Aim of the task:
Read the data below line by line and copy each one with "NMETA" in it.

┌─ Extracted records

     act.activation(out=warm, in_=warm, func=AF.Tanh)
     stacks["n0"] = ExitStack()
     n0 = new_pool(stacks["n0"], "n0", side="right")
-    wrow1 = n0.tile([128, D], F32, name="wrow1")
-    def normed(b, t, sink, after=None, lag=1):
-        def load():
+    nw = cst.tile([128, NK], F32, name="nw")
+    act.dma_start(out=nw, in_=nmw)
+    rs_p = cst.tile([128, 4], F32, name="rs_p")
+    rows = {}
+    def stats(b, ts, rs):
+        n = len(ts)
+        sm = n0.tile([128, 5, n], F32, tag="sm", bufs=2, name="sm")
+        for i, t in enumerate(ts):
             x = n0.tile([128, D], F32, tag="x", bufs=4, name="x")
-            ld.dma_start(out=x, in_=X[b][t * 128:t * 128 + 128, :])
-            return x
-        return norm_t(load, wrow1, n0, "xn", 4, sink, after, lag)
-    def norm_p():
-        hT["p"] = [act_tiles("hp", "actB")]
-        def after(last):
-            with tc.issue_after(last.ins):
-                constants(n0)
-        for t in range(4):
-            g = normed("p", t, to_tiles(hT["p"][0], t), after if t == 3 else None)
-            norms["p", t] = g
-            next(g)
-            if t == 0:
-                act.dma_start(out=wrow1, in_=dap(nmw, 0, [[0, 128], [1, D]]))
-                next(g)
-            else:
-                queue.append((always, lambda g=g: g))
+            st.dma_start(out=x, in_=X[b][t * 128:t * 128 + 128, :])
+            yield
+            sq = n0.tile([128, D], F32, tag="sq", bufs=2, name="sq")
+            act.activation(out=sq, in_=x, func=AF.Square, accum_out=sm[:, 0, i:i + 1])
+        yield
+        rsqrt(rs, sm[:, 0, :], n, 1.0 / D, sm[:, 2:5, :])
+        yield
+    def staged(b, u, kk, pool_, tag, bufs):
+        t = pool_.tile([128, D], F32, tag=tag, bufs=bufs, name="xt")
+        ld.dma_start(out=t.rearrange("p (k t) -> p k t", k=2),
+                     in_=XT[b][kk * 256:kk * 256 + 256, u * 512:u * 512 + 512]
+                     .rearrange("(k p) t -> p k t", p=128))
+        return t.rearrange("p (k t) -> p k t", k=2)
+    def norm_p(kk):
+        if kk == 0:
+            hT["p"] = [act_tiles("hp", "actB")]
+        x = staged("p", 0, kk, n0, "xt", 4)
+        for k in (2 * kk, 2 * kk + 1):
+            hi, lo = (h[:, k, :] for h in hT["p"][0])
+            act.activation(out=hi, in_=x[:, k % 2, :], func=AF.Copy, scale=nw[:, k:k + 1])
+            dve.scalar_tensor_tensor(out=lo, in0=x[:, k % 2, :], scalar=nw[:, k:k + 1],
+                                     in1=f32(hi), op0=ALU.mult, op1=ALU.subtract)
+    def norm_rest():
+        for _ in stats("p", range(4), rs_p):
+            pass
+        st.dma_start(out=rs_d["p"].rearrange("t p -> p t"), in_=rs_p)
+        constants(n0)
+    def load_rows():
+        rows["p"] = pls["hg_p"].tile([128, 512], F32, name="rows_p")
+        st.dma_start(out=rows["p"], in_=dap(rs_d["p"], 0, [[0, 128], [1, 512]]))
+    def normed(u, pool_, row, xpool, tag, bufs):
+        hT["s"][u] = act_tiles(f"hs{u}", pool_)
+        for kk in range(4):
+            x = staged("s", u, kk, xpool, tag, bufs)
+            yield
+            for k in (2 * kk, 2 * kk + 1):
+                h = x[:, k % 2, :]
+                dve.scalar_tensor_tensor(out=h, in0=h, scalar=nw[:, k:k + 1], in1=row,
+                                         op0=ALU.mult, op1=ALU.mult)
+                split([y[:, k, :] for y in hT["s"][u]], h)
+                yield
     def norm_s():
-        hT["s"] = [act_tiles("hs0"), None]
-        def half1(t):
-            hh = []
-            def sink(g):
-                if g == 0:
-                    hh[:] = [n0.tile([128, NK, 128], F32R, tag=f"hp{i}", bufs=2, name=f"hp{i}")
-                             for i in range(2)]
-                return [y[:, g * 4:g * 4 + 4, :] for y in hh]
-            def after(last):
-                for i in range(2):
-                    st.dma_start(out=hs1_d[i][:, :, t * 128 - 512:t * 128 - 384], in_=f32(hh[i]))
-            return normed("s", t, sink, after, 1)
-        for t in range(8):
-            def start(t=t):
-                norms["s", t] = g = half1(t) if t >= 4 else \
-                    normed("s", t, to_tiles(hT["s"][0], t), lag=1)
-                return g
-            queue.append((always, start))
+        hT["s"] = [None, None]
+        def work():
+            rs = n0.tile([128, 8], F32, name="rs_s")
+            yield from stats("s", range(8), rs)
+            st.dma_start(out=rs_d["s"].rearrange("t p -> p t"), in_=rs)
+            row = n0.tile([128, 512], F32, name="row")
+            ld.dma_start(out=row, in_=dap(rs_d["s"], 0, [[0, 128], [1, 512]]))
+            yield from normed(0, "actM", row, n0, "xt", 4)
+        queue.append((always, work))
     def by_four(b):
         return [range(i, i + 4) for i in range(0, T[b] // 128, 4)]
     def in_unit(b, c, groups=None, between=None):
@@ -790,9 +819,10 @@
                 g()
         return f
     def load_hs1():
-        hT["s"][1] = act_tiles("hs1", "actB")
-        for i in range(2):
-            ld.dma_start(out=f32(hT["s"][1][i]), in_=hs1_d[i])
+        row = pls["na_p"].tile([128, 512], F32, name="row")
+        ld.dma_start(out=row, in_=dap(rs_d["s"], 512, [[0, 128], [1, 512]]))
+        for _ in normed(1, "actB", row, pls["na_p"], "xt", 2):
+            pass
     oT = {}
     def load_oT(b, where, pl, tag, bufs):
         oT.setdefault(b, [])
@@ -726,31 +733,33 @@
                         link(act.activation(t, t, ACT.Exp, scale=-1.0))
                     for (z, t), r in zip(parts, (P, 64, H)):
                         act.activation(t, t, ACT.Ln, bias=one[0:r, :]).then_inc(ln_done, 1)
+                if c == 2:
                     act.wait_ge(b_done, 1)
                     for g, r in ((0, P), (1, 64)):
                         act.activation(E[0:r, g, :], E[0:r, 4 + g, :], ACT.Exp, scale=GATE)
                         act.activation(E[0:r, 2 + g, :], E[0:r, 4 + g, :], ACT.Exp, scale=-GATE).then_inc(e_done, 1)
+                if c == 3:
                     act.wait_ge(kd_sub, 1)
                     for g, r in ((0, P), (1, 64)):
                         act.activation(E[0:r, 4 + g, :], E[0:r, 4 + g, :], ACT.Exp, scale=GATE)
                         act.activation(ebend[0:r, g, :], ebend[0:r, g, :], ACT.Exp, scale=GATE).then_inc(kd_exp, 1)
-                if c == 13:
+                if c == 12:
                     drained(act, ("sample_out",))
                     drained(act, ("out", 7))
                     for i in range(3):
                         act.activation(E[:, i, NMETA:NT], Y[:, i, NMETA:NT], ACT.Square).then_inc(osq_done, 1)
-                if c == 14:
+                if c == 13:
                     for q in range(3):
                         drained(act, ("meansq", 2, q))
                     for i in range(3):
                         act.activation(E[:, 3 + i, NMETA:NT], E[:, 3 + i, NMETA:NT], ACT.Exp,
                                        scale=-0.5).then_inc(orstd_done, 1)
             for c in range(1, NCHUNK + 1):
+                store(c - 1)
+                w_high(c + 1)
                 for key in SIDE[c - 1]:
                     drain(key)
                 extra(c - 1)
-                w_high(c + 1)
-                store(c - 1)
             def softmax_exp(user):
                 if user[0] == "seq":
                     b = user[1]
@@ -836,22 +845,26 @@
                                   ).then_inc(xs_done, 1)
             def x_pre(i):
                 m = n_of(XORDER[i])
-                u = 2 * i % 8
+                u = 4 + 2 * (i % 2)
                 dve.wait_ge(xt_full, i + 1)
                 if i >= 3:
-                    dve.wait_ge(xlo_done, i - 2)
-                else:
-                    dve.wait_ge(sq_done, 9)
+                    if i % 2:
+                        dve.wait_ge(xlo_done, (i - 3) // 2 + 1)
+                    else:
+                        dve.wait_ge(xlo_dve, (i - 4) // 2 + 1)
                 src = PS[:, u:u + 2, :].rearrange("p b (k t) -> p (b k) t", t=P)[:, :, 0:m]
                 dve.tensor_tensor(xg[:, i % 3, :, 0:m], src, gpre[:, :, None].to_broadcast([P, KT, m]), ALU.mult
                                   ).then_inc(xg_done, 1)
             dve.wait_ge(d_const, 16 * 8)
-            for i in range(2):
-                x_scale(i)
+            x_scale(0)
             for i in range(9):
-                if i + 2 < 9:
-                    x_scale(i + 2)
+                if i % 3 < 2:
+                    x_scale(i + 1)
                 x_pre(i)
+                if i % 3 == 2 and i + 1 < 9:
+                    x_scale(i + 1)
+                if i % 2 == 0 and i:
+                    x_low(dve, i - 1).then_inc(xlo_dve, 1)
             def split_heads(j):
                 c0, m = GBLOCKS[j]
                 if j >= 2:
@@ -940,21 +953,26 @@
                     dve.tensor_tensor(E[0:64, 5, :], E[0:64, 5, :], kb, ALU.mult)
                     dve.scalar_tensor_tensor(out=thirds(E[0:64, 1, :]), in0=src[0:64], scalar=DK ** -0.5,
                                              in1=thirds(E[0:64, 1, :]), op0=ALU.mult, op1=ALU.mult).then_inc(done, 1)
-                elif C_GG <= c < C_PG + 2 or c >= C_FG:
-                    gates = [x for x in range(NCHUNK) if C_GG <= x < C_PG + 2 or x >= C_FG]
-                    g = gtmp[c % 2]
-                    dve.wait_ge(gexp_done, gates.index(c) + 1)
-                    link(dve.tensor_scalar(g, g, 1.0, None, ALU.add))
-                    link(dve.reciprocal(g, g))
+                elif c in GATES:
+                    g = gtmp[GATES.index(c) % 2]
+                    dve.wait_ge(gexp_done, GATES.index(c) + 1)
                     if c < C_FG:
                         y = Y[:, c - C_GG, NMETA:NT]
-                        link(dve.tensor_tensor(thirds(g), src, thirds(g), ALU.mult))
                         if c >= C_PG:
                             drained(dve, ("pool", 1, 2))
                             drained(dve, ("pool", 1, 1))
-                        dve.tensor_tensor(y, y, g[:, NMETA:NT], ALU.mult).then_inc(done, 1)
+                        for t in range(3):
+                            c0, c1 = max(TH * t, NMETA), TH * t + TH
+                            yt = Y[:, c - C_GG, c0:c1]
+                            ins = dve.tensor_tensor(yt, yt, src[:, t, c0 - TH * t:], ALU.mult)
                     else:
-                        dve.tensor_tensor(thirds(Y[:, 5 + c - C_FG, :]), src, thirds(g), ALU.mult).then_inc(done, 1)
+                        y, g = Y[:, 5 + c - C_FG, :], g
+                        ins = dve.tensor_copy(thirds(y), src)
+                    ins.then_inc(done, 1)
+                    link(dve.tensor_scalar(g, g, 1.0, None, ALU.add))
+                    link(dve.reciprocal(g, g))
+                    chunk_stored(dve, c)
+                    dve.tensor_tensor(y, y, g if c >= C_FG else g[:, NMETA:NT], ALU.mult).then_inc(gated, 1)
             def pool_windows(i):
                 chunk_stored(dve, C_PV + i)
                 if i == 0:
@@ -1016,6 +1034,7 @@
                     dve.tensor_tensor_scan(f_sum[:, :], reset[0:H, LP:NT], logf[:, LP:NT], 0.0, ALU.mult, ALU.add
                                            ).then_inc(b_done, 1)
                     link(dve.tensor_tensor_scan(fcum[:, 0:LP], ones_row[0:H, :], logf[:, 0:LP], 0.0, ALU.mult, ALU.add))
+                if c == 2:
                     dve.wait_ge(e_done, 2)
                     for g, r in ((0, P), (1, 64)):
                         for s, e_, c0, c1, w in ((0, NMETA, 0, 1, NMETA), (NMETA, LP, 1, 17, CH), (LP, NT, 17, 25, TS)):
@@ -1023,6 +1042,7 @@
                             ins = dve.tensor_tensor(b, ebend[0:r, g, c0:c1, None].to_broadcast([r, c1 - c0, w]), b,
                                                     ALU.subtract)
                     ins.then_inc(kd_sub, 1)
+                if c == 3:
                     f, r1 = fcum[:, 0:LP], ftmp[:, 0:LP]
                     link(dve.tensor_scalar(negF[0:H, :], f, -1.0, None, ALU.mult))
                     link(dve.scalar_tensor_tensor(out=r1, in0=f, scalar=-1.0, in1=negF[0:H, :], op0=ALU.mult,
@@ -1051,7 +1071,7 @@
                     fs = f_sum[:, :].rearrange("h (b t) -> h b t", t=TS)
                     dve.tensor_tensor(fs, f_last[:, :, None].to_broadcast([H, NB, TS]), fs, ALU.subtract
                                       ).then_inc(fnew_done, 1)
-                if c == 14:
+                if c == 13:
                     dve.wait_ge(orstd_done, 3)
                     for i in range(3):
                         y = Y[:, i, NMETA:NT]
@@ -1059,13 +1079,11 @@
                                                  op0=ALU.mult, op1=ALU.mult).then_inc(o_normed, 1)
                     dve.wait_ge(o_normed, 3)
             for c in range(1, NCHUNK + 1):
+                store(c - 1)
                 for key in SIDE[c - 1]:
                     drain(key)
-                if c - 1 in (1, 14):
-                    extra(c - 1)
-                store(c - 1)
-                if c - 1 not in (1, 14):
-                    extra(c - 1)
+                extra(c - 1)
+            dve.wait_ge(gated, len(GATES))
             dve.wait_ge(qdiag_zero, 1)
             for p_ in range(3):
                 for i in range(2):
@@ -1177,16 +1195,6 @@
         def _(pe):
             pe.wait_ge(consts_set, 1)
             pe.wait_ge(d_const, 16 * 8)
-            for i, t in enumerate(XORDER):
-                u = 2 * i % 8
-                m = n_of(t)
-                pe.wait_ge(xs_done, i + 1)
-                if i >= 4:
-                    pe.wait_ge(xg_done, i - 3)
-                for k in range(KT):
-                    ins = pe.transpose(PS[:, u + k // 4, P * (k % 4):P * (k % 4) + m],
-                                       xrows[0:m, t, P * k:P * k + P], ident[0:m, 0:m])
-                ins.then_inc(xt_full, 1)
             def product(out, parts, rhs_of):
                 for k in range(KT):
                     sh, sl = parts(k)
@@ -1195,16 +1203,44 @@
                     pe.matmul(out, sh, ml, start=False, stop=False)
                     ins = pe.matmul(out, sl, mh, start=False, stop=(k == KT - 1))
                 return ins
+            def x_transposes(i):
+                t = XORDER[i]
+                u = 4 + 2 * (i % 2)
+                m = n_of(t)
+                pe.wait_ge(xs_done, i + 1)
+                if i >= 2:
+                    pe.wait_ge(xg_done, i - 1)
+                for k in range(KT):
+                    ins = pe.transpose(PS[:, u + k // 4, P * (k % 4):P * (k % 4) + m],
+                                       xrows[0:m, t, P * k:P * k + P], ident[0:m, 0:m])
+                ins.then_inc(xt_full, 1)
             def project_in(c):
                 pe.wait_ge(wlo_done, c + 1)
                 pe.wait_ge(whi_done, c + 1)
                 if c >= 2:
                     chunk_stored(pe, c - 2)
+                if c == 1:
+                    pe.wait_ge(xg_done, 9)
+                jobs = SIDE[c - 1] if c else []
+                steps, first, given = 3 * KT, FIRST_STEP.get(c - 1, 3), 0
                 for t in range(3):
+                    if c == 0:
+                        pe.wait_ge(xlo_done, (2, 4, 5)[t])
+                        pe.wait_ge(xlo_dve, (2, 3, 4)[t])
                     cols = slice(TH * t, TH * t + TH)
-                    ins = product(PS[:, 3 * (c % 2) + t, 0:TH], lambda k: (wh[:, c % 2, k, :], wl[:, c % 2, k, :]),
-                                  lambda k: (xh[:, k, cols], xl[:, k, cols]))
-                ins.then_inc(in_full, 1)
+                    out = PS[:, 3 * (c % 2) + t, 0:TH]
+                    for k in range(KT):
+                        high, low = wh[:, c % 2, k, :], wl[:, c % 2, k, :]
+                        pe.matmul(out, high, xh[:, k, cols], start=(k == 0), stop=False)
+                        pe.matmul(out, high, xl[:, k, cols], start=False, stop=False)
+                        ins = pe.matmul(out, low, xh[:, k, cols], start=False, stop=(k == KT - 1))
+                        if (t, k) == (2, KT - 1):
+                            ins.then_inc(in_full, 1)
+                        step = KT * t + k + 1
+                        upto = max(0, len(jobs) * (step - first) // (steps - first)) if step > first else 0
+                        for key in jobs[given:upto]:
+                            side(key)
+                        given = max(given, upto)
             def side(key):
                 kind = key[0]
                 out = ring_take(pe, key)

└─

Exercise answer:
                         act.activation(E[:, i, NMETA:NT], Y[:, i, NMETA:NT], ACT.Square).then_inc(osq_done, 1)
                         act.activation(E[:, 3 + i, NMETA:NT], E[:, 3 + i, NMETA:NT], ACT.Exp,
                         y = Y[:, c - C_GG, NMETA:NT]
-                        dve.tensor_tensor(y, y, g[:, NMETA:NT], ALU.mult).then_inc(done, 1)
+                            c0, c1 = max(TH * t, NMETA), TH * t + TH
+                    dve.tensor_tensor(y, y, g if c >= C_FG else g[:, NMETA:NT], ALU.mult).then_inc(gated, 1)
                         for s, e_, c0, c1, w in ((0, NMETA, 0, 1, NMETA), (NMETA, LP, 1, 17, CH), (LP, NT, 17, 25, TS)):
                         y = Y[:, i, NMETA:NT]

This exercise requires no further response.